What you should do
Scan the records that follow, and whenever a line has the word "divide", copy it.

Collected data
↓↓↓

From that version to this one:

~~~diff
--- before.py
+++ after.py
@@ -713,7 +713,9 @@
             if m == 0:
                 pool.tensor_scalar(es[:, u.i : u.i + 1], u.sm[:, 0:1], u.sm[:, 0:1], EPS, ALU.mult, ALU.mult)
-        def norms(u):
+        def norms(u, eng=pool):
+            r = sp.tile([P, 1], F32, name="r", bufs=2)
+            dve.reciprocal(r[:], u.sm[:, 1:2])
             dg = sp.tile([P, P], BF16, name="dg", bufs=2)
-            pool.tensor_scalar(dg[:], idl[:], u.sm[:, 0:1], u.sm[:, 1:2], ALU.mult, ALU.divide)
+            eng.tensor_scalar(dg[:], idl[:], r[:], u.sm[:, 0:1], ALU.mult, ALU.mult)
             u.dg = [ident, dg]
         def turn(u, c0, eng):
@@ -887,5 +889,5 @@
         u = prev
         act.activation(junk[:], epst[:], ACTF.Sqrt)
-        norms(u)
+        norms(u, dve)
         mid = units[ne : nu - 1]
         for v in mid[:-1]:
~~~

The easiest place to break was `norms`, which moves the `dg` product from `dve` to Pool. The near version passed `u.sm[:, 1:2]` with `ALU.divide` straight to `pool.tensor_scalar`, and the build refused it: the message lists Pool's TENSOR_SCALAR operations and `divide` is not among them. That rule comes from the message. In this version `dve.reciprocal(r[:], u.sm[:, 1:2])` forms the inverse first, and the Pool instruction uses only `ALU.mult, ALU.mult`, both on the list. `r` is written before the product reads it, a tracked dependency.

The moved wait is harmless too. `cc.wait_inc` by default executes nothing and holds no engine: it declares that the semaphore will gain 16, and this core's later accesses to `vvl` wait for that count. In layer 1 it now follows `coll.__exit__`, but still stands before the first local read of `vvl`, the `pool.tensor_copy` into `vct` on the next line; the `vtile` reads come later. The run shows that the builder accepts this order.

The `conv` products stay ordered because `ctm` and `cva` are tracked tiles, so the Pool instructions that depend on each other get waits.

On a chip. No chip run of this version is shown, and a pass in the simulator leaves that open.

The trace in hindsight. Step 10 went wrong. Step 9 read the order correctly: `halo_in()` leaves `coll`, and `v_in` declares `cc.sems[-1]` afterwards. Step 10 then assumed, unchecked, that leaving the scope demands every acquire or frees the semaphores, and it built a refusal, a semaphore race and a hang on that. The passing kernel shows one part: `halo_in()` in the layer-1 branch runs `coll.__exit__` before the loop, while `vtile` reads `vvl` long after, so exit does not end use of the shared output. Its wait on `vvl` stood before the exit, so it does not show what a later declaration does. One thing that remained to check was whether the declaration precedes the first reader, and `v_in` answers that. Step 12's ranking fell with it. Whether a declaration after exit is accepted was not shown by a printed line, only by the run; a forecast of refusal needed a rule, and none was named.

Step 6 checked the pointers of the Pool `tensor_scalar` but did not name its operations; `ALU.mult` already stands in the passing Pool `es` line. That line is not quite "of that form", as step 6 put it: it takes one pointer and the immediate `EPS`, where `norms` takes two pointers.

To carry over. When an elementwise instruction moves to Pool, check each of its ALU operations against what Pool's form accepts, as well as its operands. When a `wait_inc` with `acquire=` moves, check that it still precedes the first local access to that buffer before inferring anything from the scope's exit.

↑↑↑
↓↓↓

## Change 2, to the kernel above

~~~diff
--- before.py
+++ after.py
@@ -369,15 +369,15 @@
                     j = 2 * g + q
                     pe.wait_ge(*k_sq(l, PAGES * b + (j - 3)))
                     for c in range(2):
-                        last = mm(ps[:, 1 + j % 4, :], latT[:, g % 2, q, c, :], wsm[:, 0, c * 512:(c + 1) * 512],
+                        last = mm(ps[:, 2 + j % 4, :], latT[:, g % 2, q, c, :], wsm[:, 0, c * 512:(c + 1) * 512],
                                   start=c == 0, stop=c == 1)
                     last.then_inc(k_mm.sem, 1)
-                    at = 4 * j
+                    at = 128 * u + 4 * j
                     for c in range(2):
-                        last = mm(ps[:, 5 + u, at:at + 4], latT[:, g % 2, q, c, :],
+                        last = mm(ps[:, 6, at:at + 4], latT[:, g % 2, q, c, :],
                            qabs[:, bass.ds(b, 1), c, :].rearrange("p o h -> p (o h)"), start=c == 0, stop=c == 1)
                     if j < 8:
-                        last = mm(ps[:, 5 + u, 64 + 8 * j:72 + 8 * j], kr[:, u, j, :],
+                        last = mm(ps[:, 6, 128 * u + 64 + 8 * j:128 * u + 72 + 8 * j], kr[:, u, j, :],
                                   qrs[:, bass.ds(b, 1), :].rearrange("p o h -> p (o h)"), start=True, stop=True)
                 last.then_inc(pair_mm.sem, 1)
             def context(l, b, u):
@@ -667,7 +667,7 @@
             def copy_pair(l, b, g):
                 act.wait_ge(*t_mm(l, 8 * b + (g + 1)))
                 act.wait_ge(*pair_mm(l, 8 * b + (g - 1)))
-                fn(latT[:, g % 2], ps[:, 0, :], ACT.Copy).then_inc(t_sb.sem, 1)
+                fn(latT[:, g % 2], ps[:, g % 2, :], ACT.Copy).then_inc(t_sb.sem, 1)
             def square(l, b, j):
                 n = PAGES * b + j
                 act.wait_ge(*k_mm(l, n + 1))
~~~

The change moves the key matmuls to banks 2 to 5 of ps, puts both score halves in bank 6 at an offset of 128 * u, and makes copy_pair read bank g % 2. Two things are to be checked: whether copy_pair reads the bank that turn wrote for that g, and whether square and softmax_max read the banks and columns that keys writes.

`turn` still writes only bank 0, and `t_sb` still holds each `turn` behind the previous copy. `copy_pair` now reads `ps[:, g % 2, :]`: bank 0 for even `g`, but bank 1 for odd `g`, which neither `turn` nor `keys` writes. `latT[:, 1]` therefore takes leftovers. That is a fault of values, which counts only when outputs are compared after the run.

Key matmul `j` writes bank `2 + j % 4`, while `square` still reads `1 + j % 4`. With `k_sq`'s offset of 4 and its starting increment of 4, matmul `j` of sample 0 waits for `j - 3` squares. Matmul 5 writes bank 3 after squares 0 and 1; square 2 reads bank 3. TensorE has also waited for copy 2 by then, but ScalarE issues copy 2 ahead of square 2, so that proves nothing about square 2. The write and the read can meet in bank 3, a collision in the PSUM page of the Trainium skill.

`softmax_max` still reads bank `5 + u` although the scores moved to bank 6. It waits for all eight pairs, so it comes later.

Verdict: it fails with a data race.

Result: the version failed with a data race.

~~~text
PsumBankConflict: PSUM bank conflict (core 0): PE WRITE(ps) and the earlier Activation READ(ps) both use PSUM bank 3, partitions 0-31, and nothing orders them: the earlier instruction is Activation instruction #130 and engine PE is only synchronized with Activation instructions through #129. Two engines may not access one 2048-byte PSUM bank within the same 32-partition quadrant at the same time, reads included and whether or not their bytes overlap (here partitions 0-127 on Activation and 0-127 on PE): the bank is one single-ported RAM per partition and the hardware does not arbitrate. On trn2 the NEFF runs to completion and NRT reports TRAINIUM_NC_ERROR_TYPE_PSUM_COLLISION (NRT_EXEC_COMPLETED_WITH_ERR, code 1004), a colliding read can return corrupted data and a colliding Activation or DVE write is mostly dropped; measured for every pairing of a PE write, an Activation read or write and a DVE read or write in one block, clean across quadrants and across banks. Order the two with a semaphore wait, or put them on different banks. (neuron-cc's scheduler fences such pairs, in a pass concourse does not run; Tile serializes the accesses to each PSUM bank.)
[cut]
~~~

↑↑↑

Finished exercise
-            pool.tensor_scalar(dg[:], idl[:], u.sm[:, 0:1], u.sm[:, 1:2], ALU.mult, ALU.divide)
The easiest place to break was `norms`, which moves the `dg` product from `dve` to Pool. The near version passed `u.sm[:, 1:2]` with `ALU.divide` straight to `pool.tensor_scalar`, and the build refused it: the message lists Pool's TENSOR_SCALAR operations and `divide` is not among them. That rule comes from the message. In this version `dve.reciprocal(r[:], u.sm[:, 1:2])` forms the inverse first, and the Pool instruction uses only `ALU.mult, ALU.mult`, both on the list. `r` is written before the product reads it, a tracked dependency.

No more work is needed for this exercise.